§ **YOUR OBJECTIVE**: Take the material below and reproduce, word for word, only the lines from the line with "# ... lines 274 to 279 left out" through the line with "# ... lines 308 to 311 left out".

%%

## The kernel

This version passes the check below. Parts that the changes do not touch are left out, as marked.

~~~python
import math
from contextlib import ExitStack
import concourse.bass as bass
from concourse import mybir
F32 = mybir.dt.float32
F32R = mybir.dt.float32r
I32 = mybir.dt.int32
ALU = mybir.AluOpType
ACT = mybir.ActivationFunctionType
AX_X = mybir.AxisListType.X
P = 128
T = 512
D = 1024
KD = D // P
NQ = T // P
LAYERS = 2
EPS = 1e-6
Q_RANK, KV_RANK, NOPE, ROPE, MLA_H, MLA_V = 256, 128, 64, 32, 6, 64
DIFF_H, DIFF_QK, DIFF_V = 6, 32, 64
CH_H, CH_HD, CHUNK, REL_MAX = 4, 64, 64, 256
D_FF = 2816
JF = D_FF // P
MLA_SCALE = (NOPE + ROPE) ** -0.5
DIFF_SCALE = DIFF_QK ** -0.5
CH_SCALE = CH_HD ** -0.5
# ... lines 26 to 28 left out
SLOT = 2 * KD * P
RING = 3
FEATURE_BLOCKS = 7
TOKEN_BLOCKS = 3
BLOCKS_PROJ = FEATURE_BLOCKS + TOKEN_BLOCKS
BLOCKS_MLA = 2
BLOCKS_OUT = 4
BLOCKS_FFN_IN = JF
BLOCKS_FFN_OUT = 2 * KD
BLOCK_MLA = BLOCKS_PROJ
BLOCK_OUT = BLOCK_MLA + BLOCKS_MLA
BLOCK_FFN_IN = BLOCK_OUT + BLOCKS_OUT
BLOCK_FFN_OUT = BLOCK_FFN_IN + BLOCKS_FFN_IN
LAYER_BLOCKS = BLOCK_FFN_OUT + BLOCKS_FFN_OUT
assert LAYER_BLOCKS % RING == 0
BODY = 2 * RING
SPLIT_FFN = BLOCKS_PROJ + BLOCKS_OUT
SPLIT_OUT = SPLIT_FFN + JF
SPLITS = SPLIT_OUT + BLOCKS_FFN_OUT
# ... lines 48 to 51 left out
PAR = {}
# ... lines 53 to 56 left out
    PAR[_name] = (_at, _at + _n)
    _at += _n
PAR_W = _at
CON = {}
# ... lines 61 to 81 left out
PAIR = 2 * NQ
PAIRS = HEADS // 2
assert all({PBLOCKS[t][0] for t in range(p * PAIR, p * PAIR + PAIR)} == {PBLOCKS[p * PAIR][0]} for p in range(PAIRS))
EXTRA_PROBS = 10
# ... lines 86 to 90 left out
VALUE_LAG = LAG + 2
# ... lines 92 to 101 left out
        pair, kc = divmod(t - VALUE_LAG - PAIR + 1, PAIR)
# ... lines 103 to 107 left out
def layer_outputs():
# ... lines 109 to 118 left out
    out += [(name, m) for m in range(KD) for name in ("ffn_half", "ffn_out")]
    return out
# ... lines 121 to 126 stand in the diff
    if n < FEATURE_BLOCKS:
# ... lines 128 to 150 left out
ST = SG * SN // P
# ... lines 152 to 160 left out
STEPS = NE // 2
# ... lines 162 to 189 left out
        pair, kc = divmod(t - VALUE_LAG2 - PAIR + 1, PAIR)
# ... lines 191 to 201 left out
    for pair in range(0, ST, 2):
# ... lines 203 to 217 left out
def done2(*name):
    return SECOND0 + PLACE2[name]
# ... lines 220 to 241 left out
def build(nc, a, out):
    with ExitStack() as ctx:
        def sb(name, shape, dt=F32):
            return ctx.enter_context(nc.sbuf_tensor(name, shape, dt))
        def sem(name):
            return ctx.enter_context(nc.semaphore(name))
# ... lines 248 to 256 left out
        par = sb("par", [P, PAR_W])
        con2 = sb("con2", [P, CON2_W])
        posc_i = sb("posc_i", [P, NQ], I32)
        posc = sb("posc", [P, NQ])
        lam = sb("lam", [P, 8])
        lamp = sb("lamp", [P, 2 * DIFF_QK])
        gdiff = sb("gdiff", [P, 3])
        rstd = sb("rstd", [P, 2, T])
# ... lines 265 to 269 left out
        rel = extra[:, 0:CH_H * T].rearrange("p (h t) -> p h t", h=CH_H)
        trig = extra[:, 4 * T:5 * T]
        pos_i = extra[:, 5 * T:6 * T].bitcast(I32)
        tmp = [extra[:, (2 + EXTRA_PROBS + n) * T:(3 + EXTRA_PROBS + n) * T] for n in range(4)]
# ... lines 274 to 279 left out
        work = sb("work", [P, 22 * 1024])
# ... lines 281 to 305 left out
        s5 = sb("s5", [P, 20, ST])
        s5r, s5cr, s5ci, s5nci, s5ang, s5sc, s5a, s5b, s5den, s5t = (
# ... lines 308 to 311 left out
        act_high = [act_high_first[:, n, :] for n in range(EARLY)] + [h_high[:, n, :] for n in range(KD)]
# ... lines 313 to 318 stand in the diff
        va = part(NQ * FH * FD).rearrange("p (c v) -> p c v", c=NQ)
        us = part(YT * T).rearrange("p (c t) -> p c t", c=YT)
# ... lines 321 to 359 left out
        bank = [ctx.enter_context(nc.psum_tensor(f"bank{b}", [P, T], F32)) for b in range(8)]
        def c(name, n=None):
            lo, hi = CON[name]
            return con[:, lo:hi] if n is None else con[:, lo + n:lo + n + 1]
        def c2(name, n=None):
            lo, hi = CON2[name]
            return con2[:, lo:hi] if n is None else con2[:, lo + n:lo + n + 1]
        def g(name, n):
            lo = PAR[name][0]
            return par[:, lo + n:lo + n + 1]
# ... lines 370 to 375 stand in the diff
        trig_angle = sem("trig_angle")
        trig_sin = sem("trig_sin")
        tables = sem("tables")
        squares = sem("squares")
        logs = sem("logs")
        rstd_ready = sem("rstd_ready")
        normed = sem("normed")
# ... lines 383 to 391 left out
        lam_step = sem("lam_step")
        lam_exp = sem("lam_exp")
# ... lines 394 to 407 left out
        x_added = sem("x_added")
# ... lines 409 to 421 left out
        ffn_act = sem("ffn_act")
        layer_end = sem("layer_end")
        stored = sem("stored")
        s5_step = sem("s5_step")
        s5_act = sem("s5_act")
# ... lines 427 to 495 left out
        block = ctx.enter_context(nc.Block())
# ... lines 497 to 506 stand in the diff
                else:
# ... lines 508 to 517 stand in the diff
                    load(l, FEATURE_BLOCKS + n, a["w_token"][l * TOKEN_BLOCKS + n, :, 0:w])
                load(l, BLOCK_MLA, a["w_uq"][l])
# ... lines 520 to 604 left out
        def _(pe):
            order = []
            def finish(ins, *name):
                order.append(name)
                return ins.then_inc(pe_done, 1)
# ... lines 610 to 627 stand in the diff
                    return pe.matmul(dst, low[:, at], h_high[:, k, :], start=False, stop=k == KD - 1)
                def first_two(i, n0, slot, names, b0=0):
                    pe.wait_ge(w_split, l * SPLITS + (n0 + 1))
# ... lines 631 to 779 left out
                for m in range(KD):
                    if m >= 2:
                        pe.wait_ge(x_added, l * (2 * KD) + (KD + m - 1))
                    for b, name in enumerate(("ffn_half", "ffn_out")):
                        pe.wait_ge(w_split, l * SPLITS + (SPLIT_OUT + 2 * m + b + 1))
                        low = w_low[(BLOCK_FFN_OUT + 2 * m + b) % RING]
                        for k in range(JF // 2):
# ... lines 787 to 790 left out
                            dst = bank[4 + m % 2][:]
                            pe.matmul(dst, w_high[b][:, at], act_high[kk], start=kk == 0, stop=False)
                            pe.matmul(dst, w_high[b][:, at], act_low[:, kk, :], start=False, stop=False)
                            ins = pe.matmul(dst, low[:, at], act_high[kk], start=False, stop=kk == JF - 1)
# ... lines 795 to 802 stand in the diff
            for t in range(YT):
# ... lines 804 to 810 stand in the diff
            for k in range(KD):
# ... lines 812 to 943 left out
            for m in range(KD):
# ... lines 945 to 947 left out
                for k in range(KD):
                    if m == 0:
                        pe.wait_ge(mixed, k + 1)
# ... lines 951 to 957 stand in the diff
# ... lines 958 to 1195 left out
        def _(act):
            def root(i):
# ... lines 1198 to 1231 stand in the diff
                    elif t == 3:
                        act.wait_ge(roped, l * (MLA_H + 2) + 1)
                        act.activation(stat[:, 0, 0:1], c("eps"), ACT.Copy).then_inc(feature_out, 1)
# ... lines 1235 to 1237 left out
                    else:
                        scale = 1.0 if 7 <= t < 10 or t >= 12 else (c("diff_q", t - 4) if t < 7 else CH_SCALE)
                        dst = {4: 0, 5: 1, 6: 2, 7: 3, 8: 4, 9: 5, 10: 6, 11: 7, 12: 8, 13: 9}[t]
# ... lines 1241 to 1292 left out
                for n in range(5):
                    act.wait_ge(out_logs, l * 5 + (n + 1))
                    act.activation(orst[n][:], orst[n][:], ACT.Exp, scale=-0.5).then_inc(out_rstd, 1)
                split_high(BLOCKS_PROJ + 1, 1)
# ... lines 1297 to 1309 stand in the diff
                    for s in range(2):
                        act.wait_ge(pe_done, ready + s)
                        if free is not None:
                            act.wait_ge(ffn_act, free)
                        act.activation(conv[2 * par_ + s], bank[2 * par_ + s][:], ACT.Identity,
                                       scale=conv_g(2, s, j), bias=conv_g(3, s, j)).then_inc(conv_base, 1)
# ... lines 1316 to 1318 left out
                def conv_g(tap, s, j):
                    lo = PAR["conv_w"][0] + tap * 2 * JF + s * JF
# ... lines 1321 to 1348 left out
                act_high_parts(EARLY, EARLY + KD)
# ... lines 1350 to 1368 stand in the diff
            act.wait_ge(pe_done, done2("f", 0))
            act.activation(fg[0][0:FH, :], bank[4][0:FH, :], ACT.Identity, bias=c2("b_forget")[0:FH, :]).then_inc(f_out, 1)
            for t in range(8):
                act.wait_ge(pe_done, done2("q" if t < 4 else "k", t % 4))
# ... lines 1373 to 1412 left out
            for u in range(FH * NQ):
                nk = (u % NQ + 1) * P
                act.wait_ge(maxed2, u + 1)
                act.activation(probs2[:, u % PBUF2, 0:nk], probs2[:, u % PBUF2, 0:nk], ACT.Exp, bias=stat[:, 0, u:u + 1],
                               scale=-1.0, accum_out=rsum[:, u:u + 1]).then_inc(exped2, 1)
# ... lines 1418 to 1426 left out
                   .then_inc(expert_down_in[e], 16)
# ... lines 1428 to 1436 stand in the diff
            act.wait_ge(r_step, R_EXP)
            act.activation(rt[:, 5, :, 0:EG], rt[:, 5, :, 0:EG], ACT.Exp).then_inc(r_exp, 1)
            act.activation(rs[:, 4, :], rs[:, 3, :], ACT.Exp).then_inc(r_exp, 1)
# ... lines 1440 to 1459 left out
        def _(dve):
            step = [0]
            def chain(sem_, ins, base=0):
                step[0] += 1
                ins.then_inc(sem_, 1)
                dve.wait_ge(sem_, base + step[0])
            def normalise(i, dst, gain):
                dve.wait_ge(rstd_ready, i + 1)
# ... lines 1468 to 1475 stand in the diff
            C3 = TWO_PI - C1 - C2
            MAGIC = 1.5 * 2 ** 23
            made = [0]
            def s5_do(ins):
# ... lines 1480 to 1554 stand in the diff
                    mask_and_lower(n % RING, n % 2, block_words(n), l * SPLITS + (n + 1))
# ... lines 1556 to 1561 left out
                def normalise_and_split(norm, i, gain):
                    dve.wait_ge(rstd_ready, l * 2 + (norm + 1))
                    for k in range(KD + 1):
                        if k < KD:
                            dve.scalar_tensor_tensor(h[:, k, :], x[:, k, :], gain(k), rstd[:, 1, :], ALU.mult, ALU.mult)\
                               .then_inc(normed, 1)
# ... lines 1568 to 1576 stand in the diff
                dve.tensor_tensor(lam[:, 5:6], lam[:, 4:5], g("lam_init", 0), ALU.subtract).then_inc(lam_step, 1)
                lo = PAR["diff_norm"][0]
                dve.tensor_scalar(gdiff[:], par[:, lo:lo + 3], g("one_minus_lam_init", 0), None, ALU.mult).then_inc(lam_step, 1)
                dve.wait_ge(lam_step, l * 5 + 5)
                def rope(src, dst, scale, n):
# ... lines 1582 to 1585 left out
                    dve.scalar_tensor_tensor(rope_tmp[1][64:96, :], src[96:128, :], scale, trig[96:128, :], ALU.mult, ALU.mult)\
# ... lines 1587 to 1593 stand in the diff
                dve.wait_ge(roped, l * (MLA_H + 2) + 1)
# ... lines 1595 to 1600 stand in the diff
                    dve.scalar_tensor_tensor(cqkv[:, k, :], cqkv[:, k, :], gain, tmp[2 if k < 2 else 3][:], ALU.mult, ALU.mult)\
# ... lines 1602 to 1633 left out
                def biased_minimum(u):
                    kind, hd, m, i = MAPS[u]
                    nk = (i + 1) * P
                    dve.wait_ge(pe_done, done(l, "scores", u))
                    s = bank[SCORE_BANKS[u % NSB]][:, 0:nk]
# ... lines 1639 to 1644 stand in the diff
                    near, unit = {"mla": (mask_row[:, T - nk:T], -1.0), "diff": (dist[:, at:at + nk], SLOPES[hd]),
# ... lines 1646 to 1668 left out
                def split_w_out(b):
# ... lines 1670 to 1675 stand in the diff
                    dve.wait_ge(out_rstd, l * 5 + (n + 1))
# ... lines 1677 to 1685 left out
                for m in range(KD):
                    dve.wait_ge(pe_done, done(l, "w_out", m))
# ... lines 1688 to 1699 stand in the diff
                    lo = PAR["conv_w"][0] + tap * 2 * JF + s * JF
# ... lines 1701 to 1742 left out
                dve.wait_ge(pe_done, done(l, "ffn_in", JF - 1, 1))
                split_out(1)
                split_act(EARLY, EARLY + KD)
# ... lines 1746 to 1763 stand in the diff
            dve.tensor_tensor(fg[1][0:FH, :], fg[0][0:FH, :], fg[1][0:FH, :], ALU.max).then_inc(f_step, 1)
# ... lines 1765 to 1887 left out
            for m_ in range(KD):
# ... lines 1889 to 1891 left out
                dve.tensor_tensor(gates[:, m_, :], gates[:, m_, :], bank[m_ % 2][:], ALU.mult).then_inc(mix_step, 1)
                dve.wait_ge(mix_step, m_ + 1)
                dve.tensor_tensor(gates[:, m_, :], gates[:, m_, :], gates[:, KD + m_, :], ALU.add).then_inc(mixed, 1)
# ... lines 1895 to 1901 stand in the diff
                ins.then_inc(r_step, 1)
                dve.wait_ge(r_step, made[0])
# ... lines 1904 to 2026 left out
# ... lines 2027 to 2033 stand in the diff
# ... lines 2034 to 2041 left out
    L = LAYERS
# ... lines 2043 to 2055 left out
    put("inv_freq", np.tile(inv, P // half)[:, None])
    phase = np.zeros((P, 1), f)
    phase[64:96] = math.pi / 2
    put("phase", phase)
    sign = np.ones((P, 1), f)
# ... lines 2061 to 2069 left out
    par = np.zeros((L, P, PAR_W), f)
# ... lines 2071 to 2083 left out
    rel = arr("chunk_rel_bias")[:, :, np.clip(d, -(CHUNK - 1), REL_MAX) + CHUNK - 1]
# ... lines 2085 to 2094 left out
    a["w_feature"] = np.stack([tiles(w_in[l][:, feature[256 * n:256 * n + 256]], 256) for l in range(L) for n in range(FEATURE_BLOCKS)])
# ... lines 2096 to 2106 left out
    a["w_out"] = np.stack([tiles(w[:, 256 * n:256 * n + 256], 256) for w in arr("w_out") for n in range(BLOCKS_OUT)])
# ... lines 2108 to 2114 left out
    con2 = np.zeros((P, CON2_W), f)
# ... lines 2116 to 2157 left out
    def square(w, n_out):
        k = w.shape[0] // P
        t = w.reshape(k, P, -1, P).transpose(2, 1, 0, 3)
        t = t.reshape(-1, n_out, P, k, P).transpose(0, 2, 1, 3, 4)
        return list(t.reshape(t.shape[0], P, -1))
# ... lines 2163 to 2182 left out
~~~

%%

§ **SOLUTION**:
# ... lines 274 to 279 left out
        work = sb("work", [P, 22 * 1024])
# ... lines 281 to 305 left out
        s5 = sb("s5", [P, 20, ST])
        s5r, s5cr, s5ci, s5nci, s5ang, s5sc, s5a, s5b, s5den, s5t = (
# ... lines 308 to 311 left out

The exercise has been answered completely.